RECORDS FOR THE TASK Start Marker

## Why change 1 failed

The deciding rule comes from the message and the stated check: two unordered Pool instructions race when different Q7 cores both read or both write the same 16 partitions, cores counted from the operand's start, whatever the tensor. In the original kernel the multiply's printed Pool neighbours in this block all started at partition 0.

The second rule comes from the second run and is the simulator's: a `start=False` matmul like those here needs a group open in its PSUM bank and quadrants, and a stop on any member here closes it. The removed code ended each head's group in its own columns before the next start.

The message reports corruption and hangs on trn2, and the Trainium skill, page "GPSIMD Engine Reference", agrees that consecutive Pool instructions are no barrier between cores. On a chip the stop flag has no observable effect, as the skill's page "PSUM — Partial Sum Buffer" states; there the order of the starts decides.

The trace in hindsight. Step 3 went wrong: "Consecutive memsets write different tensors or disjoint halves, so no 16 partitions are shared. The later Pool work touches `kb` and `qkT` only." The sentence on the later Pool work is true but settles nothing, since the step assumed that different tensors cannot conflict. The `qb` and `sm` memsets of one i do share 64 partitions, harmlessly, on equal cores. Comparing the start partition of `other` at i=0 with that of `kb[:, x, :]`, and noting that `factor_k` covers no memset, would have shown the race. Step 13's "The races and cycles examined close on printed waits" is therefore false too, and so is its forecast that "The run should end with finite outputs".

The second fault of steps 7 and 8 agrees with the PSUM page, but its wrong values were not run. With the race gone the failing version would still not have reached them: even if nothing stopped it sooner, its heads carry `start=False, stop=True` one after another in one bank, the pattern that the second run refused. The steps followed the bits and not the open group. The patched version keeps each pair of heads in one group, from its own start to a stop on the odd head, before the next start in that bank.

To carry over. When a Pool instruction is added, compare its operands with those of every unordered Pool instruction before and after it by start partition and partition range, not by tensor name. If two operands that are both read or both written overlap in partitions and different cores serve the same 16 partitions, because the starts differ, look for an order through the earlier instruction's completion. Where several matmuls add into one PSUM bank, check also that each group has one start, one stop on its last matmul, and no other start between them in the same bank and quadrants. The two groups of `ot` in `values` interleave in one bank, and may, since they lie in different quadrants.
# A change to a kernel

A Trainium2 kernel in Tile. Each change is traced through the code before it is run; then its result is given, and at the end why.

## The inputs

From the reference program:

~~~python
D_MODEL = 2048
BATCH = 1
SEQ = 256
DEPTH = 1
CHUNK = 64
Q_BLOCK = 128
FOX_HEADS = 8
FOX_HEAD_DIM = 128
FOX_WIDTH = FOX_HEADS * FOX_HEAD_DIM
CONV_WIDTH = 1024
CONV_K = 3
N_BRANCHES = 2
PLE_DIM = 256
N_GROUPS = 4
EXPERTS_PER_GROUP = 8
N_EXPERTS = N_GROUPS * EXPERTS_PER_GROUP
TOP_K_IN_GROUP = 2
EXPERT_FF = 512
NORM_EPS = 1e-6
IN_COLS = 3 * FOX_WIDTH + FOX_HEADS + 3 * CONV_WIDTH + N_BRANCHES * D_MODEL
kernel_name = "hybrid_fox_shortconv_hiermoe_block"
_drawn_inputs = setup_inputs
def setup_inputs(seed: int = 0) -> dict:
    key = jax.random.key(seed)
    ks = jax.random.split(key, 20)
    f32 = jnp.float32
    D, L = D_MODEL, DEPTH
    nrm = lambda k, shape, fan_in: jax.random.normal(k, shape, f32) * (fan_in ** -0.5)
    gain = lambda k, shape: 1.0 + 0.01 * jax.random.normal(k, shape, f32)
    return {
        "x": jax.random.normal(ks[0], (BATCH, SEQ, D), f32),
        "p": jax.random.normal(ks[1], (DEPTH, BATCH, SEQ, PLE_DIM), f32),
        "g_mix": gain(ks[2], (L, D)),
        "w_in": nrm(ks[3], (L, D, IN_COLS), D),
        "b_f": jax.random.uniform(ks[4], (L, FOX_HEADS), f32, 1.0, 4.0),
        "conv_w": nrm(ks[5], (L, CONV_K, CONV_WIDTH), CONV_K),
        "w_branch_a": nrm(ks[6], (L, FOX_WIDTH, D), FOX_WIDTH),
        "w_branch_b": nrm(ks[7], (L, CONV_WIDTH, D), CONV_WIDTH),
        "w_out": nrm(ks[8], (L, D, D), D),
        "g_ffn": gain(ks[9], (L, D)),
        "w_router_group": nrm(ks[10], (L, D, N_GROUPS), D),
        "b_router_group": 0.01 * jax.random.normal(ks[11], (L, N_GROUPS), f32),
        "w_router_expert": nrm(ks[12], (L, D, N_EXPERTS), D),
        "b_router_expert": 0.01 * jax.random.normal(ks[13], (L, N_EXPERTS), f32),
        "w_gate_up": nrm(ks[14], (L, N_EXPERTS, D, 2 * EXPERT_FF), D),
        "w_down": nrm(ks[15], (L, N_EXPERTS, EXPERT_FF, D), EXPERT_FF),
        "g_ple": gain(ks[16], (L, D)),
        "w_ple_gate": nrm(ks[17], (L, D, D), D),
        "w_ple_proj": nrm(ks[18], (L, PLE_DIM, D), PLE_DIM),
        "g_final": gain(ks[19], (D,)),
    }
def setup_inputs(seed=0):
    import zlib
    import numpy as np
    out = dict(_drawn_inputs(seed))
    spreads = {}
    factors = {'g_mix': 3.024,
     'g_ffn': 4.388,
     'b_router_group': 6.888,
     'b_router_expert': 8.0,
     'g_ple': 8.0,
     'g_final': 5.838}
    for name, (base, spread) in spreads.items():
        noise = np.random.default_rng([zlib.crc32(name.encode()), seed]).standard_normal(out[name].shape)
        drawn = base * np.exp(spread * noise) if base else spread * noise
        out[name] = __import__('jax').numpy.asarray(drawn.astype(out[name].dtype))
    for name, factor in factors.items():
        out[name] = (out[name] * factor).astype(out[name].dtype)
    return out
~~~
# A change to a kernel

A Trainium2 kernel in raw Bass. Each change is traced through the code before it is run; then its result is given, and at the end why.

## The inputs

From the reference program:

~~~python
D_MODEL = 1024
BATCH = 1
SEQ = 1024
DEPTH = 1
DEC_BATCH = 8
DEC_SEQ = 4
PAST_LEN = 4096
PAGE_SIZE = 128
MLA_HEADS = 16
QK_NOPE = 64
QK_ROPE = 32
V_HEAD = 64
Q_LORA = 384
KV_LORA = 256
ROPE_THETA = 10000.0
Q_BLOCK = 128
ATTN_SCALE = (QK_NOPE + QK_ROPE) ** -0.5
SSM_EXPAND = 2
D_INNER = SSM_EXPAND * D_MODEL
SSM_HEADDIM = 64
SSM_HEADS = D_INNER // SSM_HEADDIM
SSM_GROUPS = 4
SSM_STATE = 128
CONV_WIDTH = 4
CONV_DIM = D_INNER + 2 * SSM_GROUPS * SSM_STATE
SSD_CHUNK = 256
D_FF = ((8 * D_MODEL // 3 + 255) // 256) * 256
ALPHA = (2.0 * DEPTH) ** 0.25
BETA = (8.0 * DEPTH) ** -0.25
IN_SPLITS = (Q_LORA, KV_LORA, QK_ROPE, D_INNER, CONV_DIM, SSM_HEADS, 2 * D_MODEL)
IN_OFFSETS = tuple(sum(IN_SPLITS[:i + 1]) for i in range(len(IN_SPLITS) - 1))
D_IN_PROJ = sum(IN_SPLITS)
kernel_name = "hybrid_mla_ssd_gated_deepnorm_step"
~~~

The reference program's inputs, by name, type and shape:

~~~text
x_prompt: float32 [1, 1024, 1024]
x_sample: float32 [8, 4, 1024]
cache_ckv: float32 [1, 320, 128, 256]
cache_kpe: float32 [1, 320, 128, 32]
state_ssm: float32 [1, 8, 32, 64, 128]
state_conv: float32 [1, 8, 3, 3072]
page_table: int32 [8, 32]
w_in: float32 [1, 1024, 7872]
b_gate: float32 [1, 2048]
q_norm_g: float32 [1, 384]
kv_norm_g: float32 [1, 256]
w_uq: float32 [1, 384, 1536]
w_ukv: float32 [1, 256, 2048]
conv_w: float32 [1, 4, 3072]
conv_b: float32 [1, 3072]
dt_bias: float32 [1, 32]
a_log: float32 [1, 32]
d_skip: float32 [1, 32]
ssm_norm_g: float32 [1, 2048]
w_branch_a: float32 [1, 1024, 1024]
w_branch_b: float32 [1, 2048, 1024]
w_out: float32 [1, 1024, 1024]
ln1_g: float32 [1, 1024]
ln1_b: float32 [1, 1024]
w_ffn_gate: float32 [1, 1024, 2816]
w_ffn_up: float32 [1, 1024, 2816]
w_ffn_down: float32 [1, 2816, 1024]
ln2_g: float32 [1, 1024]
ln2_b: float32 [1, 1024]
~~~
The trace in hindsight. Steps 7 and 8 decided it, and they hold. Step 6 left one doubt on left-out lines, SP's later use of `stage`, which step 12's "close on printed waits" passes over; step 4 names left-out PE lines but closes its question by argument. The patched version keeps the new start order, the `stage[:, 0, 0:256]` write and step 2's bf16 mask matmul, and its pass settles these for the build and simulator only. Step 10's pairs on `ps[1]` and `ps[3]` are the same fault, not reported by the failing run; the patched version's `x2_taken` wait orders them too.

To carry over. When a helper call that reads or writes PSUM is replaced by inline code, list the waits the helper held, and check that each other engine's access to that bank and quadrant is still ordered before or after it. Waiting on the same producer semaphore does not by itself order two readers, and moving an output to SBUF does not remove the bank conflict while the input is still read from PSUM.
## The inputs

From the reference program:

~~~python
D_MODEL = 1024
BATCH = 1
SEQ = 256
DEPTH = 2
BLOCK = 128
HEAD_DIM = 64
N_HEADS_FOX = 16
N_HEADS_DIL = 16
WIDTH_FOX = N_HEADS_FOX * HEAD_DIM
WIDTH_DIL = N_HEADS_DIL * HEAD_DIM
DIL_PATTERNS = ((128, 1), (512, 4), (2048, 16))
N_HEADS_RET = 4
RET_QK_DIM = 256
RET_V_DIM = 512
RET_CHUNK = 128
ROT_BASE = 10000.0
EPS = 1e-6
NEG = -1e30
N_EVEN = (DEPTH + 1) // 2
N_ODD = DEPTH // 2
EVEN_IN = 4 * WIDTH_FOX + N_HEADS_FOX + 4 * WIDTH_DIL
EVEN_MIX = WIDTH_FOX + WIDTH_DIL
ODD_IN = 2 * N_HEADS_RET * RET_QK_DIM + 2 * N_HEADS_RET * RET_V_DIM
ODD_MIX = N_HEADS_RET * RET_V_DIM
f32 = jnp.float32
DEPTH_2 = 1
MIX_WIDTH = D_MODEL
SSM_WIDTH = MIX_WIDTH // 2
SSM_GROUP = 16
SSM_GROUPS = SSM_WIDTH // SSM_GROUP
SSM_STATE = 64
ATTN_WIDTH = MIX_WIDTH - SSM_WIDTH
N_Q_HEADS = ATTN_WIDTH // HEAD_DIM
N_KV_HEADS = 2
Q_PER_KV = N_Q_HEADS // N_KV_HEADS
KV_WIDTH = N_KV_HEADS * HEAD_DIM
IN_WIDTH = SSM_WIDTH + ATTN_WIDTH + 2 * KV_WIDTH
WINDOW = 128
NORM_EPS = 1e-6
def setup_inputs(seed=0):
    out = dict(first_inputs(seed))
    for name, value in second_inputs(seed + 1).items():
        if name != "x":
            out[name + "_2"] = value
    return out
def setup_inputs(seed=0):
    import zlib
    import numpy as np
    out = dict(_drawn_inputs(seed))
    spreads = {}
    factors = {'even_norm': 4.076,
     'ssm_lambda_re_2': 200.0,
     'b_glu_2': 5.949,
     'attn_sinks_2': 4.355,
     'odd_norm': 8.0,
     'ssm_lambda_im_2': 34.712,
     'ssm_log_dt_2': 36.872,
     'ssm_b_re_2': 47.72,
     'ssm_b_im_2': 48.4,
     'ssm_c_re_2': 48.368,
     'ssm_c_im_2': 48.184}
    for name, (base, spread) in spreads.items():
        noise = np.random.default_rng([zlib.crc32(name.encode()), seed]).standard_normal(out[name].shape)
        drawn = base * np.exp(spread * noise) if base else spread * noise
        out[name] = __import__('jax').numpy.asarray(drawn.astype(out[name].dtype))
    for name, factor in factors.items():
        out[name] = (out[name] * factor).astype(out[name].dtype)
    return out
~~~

RECORDS FOR THE TASK End Marker

Reproduce only the lines above spanning from the line containing "A Trainium2 kernel in raw" through the line containing "SSM_EXPAND = 2", word for word.

A Trainium2 kernel in raw Bass. Each change is traced through the code before it is run; then its result is given, and at the end why.

## The inputs

From the reference program:

~~~python
D_MODEL = 1024
BATCH = 1
SEQ = 1024
DEPTH = 1
DEC_BATCH = 8
DEC_SEQ = 4
PAST_LEN = 4096
PAGE_SIZE = 128
MLA_HEADS = 16
QK_NOPE = 64
QK_ROPE = 32
V_HEAD = 64
Q_LORA = 384
KV_LORA = 256
ROPE_THETA = 10000.0
Q_BLOCK = 128
ATTN_SCALE = (QK_NOPE + QK_ROPE) ** -0.5
SSM_EXPAND = 2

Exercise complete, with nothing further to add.